◆ SUPPLIED MATERIAL
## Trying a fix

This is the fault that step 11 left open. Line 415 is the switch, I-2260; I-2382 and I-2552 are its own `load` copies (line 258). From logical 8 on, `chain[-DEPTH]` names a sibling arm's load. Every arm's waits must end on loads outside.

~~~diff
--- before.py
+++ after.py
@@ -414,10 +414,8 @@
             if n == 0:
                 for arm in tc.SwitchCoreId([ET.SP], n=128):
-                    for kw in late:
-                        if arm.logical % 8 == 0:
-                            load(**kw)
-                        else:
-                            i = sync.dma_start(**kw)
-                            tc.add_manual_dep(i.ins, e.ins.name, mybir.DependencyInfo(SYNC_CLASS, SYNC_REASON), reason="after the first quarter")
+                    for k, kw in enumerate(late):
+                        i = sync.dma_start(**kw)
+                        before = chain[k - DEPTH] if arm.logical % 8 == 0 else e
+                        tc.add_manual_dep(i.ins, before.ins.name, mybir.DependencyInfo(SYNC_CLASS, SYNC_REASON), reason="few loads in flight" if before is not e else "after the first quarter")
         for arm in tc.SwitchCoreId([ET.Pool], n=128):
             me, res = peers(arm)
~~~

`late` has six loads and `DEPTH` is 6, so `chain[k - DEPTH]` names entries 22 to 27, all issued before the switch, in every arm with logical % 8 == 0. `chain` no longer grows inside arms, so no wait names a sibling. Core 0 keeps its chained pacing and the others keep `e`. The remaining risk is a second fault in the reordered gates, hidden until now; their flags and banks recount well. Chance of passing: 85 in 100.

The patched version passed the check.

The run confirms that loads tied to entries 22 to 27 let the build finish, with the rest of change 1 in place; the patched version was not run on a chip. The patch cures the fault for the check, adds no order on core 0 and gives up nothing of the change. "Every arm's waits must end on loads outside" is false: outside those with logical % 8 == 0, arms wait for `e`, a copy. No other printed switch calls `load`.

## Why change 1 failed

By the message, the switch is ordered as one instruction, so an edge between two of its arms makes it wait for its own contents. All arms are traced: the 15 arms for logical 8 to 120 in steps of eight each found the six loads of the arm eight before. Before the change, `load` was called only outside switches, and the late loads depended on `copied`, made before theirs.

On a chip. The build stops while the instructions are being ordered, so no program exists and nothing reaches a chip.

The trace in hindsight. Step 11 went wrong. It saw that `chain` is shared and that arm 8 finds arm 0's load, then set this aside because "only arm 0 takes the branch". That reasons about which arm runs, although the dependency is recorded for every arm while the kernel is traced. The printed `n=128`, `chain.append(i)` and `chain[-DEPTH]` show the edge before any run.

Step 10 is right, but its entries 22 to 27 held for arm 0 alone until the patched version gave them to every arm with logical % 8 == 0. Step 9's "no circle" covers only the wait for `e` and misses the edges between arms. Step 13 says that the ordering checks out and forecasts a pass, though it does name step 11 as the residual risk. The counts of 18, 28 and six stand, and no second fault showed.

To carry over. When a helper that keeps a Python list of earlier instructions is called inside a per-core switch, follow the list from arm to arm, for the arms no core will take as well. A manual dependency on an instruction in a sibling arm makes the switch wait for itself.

◆ WORK TASK
Whenever a line in the records above contains the string "else", copy that line.

◆ OUTPUT OF THE EXERCISE
-                        else:
+                        before = chain[k - DEPTH] if arm.logical % 8 == 0 else e
+                        tc.add_manual_dep(i.ins, before.ins.name, mybir.DependencyInfo(SYNC_CLASS, SYNC_REASON), reason="few loads in flight" if before is not e else "after the first quarter")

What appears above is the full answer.